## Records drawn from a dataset
»»

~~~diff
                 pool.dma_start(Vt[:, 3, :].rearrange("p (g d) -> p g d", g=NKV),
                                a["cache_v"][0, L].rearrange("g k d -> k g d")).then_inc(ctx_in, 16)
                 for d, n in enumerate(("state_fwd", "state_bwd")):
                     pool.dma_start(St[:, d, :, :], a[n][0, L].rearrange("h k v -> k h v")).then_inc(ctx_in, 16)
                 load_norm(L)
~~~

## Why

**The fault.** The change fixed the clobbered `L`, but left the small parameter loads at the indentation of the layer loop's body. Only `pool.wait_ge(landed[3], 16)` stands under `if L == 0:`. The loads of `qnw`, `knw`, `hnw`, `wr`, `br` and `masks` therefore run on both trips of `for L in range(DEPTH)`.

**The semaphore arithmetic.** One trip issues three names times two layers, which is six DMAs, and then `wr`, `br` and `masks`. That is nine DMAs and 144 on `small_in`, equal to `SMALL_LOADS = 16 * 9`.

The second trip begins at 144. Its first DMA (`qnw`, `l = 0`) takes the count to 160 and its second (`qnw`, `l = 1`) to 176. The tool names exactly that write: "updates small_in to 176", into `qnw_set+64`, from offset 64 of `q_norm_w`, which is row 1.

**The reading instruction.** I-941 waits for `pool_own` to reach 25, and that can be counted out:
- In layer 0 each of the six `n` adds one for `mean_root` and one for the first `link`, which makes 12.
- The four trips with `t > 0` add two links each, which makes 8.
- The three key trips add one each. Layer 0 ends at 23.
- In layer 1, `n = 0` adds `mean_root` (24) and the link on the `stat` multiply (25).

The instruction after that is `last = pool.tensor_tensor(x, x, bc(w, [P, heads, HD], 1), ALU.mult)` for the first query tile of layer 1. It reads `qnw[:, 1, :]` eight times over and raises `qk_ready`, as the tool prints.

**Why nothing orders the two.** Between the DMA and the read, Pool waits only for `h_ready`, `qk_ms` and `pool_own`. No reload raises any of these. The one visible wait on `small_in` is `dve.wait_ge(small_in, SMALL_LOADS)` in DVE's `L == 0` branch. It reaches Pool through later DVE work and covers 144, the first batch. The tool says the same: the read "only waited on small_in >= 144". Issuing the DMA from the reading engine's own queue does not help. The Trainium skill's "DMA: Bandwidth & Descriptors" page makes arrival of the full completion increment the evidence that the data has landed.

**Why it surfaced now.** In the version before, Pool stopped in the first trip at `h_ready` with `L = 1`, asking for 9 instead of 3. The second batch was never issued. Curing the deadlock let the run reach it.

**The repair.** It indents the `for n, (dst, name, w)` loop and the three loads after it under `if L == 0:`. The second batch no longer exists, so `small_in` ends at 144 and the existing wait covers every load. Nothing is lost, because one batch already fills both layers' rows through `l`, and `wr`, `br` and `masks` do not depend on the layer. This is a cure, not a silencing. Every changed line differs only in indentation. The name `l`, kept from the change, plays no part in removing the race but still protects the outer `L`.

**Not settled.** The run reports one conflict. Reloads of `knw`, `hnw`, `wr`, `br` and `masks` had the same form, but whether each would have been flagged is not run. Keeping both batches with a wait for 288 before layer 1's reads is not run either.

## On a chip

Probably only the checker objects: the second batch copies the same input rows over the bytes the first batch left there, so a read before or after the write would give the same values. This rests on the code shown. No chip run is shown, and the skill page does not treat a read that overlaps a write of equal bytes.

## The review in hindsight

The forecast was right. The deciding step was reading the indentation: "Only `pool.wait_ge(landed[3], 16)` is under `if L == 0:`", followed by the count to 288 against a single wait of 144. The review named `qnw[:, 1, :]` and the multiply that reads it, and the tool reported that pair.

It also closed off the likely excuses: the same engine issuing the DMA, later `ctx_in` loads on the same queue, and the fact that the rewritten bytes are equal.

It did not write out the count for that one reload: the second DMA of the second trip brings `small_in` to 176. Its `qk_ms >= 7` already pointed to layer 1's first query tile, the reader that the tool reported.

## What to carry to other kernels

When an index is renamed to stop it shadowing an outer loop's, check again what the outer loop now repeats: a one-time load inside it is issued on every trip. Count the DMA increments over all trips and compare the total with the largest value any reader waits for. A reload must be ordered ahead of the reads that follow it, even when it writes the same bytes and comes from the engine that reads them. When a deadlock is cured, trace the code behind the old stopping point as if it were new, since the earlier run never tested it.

««
»»

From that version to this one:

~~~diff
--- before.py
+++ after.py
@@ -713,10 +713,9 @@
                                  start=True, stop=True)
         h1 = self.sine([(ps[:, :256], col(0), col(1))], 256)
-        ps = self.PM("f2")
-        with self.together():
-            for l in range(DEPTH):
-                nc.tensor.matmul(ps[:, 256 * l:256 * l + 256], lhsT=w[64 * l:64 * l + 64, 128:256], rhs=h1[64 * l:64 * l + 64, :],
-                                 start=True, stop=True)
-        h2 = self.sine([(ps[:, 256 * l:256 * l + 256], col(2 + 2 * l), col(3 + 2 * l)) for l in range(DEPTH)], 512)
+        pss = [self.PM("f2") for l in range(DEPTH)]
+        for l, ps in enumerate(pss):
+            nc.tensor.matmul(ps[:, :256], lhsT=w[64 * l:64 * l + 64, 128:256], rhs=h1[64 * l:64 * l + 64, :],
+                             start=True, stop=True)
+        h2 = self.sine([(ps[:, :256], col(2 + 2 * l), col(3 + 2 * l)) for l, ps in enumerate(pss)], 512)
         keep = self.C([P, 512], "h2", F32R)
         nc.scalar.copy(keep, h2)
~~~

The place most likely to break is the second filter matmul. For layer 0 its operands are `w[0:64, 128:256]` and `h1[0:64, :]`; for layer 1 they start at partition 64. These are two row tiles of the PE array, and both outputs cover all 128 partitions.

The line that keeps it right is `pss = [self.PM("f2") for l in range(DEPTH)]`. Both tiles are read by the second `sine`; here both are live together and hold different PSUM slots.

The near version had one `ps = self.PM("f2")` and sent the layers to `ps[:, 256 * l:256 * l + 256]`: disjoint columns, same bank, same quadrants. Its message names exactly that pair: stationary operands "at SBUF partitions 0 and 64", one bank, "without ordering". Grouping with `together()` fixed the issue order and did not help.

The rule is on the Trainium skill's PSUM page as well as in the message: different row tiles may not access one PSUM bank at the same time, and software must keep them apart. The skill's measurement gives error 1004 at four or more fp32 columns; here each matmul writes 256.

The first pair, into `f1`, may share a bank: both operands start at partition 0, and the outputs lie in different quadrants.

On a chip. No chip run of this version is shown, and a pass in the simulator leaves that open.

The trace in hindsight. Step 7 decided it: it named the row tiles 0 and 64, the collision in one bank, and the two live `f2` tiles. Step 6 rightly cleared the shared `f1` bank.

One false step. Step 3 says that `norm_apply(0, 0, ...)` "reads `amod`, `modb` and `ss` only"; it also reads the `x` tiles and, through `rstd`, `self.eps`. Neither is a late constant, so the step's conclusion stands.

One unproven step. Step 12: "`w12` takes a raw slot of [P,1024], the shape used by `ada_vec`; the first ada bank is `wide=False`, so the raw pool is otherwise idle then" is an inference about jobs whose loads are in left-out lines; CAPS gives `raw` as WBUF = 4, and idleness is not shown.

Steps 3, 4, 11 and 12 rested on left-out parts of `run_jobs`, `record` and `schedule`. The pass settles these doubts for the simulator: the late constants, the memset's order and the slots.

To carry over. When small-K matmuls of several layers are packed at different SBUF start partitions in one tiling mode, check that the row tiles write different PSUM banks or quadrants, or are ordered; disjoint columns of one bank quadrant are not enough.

««

## Work instructions
All lines above from the line with "The near version" through the line with "To carry over.", both included, are to be set down exactly, with nothing else.

## Written answer
The near version had one `ps = self.PM("f2")` and sent the layers to `ps[:, 256 * l:256 * l + 256]`: disjoint columns, same bank, same quadrants. Its message names exactly that pair: stationary operands "at SBUF partitions 0 and 64", one bank, "without ordering". Grouping with `together()` fixed the issue order and did not help.

The rule is on the Trainium skill's PSUM page as well as in the message: different row tiles may not access one PSUM bank at the same time, and software must keep them apart. The skill's measurement gives error 1004 at four or more fp32 columns; here each matmul writes 256.

The first pair, into `f1`, may share a bank: both operands start at partition 0, and the outputs lie in different quadrants.

On a chip. No chip run of this version is shown, and a pass in the simulator leaves that open.

The trace in hindsight. Step 7 decided it: it named the row tiles 0 and 64, the collision in one bank, and the two live `f2` tiles. Step 6 rightly cleared the shared `f1` bank.

One false step. Step 3 says that `norm_apply(0, 0, ...)` "reads `amod`, `modb` and `ss` only"; it also reads the `x` tiles and, through `rstd`, `self.eps`. Neither is a late constant, so the step's conclusion stands.

One unproven step. Step 12: "`w12` takes a raw slot of [P,1024], the shape used by `ada_vec`; the first ada bank is `wide=False`, so the raw pool is otherwise idle then" is an inference about jobs whose loads are in left-out lines; CAPS gives `raw` as WBUF = 4, and idleness is not shown.

Steps 3, 4, 11 and 12 rested on left-out parts of `run_jobs`, `record` and `schedule`. The pass settles these doubts for the simulator: the late constants, the memset's order and the slots.

To carry over. When small-K matmuls of several layers are packed at different SBUF start partitions in one tiling mode, check that the row tiles write different PSUM banks or quadrants, or are ordered; disjoint columns of one bank quadrant are not enough.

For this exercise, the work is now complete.